-- Opening Marker --

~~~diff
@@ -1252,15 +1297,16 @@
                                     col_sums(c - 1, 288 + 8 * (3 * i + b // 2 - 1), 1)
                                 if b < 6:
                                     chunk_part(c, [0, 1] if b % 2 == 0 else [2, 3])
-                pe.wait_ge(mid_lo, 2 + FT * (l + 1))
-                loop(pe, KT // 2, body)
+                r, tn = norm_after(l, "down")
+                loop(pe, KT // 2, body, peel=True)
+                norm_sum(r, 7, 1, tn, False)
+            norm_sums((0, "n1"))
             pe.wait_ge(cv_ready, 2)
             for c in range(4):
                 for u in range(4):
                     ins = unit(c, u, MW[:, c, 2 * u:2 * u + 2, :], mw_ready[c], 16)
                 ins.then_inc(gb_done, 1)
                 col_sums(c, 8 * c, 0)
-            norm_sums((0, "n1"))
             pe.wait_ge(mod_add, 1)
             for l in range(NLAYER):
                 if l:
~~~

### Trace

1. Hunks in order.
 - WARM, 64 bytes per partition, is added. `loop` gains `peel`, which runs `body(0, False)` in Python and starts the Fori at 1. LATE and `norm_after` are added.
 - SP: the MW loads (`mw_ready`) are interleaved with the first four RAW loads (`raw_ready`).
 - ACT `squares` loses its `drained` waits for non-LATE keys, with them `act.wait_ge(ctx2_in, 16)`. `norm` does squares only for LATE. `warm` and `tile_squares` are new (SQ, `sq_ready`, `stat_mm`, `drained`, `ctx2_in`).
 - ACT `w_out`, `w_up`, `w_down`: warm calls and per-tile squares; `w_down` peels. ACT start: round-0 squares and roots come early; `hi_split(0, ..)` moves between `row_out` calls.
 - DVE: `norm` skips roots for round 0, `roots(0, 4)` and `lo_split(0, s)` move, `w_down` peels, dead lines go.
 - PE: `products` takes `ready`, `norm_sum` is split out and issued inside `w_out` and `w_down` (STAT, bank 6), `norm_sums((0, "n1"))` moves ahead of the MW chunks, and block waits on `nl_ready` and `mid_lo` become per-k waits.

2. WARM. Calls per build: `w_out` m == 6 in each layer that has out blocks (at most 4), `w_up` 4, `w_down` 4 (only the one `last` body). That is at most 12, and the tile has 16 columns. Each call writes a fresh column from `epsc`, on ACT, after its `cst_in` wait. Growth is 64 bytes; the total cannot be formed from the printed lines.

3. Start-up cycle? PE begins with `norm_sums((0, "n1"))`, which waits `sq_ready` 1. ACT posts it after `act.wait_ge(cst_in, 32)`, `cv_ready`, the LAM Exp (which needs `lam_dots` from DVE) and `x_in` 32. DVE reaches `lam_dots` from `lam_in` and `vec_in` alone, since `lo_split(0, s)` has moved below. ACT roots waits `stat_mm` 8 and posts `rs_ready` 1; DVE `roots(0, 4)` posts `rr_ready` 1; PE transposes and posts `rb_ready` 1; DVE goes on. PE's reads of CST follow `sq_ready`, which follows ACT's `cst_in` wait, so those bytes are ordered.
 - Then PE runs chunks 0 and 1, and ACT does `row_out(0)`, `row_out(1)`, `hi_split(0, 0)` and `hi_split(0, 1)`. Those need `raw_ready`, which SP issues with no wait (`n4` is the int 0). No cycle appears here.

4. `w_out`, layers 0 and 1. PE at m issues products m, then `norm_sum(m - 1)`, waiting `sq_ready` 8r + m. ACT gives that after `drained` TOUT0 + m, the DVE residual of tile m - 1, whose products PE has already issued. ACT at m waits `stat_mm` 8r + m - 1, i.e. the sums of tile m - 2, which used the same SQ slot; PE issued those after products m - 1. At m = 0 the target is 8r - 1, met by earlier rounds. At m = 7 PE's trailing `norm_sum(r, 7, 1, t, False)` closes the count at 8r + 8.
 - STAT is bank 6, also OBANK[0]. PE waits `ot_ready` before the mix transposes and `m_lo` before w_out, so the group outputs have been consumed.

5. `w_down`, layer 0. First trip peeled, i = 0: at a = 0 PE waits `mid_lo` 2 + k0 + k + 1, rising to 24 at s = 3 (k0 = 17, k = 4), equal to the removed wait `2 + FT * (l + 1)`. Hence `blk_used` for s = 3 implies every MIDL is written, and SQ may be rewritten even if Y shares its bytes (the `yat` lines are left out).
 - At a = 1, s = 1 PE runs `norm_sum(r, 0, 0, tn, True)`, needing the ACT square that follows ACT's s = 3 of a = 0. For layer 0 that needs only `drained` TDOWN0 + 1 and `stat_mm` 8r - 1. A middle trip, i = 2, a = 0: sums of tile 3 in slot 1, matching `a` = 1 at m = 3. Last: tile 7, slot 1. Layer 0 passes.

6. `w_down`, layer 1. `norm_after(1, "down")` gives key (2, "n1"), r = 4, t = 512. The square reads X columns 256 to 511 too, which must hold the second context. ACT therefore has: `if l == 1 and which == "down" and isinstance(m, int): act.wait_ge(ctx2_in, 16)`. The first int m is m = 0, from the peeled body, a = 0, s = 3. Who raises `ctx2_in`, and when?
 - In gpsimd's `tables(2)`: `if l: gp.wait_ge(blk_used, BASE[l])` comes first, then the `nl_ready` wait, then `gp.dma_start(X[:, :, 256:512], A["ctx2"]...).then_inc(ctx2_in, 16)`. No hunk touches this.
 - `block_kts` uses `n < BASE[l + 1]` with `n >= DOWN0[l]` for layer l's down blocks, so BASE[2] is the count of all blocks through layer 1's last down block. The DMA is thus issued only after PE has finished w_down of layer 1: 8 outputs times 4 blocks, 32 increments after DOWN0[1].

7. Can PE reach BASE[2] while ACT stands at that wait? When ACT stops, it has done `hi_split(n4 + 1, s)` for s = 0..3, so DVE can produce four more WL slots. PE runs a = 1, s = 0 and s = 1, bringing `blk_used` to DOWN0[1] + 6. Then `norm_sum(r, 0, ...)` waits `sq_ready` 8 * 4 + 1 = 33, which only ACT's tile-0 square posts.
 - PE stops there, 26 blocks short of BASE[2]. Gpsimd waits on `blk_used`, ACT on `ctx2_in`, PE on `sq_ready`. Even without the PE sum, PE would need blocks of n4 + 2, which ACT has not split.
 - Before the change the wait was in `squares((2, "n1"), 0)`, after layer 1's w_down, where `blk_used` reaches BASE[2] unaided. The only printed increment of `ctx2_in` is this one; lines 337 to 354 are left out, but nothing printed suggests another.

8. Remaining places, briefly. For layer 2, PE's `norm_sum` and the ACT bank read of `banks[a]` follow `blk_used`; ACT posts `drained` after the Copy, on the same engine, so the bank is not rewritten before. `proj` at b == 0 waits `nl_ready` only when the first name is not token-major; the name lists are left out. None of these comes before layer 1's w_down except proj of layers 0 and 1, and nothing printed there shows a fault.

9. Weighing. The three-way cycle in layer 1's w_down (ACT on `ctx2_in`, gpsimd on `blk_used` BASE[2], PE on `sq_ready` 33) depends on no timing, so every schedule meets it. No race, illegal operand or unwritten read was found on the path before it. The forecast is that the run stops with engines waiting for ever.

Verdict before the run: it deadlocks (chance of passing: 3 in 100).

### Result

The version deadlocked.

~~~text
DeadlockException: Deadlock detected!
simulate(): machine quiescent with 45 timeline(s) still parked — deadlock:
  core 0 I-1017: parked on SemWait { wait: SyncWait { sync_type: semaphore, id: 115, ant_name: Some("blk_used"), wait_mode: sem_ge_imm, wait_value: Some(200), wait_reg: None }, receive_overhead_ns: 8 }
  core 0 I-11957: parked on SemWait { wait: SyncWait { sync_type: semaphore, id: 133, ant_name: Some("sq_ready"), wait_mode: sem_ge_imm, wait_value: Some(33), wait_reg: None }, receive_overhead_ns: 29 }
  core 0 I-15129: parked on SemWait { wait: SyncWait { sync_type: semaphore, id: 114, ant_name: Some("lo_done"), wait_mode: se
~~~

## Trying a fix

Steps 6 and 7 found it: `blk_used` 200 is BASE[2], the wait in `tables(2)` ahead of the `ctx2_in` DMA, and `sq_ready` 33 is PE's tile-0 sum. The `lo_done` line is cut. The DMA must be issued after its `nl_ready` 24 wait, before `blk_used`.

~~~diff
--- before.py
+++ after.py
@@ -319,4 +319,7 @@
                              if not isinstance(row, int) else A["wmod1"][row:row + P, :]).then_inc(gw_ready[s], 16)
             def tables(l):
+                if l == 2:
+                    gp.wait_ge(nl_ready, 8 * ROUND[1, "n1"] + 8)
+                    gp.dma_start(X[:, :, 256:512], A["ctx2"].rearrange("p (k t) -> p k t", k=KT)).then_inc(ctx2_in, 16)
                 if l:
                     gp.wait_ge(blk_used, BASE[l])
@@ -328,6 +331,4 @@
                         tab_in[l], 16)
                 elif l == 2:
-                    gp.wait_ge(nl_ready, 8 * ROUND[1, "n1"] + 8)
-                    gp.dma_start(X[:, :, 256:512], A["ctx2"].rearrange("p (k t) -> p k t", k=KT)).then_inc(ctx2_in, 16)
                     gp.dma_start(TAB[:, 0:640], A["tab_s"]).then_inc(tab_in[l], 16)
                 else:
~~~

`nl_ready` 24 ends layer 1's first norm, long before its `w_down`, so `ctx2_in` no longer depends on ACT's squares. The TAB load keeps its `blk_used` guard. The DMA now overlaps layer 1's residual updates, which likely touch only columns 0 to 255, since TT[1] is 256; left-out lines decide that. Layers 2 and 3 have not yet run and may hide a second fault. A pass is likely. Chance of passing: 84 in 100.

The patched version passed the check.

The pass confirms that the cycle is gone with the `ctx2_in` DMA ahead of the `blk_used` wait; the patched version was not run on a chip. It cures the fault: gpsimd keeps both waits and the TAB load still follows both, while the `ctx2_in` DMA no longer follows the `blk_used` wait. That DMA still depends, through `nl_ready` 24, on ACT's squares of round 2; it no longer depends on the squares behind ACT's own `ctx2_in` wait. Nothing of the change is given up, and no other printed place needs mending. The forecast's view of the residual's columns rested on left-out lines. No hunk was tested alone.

-- Closing Marker --

(EXERCISE GOAL): Everything in the material above from the line that has "- SP: the MW" through the line that has "2. WARM. Calls" must be duplicated exactly, with no other lines given.

(RESULT OF THE EXERCISE):
 - SP: the MW loads (`mw_ready`) are interleaved with the first four RAW loads (`raw_ready`).
 - ACT `squares` loses its `drained` waits for non-LATE keys, with them `act.wait_ge(ctx2_in, 16)`. `norm` does squares only for LATE. `warm` and `tile_squares` are new (SQ, `sq_ready`, `stat_mm`, `drained`, `ctx2_in`).
 - ACT `w_out`, `w_up`, `w_down`: warm calls and per-tile squares; `w_down` peels. ACT start: round-0 squares and roots come early; `hi_split(0, ..)` moves between `row_out` calls.
 - DVE: `norm` skips roots for round 0, `roots(0, 4)` and `lo_split(0, s)` move, `w_down` peels, dead lines go.
 - PE: `products` takes `ready`, `norm_sum` is split out and issued inside `w_out` and `w_down` (STAT, bank 6), `norm_sums((0, "n1"))` moves ahead of the MW chunks, and block waits on `nl_ready` and `mid_lo` become per-k waits.

2. WARM. Calls per build: `w_out` m == 6 in each layer that has out blocks (at most 4), `w_up` 4, `w_down` 4 (only the one `last` body). That is at most 12, and the tile has 16 columns. Each call writes a fresh column from `epsc`, on ACT, after its `cst_in` wait. Growth is 64 bytes; the total cannot be formed from the printed lines.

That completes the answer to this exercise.